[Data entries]
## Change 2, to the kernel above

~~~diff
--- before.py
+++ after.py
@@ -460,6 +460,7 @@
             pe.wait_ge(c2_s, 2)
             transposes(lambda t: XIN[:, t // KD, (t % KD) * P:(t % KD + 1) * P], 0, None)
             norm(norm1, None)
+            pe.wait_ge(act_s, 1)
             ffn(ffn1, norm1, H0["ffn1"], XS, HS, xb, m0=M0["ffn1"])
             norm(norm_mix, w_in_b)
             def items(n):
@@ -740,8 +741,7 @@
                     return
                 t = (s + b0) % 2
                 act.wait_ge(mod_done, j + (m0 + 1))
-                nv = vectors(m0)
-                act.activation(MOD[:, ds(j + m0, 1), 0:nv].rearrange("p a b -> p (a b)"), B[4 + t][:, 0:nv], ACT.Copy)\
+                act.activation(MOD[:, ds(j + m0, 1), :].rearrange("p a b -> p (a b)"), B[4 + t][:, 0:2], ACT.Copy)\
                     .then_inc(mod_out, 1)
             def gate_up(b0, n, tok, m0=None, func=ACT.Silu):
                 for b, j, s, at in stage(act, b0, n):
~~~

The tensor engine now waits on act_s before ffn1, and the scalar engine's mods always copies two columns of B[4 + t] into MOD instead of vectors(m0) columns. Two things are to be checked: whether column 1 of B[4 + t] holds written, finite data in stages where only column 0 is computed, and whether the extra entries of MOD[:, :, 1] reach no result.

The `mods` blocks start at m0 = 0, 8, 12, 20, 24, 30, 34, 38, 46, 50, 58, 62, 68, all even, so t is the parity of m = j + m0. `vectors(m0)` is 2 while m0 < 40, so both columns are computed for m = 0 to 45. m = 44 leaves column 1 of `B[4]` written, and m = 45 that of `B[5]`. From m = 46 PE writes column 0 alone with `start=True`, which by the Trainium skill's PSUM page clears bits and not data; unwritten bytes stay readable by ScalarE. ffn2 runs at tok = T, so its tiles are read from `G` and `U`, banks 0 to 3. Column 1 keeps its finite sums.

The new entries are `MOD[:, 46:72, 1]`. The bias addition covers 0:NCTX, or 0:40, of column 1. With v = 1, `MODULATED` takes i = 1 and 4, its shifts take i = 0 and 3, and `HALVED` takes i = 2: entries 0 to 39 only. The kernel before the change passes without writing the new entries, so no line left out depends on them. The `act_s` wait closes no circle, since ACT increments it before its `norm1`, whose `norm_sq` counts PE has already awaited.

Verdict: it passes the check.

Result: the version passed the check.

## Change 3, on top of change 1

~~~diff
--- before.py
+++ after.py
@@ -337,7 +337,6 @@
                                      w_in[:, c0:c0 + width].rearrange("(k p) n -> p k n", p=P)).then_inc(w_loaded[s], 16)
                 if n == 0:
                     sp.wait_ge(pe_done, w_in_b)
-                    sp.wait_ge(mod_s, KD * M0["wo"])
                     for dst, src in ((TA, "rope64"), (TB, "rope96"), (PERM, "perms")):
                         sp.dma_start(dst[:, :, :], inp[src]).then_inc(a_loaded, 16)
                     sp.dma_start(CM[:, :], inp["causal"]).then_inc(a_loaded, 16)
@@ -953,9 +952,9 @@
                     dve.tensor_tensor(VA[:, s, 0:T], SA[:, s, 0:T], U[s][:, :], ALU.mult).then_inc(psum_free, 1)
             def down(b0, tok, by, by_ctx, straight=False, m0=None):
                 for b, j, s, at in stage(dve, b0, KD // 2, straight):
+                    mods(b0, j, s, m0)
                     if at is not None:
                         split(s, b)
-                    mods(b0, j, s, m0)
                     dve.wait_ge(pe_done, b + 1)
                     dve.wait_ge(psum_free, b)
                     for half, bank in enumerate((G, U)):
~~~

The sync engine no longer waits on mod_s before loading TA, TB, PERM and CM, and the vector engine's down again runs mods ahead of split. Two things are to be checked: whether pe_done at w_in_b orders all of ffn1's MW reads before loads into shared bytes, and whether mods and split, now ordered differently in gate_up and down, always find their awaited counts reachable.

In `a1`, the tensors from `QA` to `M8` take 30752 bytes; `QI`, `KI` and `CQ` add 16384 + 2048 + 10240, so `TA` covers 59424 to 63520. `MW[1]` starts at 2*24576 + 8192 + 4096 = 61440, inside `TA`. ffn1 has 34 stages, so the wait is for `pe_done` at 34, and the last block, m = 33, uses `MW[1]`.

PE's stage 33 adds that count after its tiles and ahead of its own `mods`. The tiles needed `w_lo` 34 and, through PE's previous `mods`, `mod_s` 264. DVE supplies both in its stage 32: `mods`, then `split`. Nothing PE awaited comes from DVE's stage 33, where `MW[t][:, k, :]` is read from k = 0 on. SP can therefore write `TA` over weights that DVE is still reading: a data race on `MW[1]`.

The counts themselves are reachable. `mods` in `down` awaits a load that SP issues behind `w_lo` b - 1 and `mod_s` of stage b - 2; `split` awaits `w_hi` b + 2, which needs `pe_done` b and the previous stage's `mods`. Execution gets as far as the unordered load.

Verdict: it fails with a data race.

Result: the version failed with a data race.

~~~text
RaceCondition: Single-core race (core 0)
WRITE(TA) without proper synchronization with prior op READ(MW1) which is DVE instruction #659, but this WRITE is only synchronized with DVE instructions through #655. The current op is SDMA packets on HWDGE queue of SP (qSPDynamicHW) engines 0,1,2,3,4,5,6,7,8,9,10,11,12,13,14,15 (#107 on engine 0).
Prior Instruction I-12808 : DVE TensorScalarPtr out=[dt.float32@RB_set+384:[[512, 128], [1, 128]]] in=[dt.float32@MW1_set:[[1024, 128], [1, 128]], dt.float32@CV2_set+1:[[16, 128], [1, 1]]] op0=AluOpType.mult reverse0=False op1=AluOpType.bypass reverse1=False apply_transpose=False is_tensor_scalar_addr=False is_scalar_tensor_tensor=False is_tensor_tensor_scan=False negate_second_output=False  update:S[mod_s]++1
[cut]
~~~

Exercise: Within the records above, tally the lines that contain "straight". Give the total and nothing more.

Expected answer: 2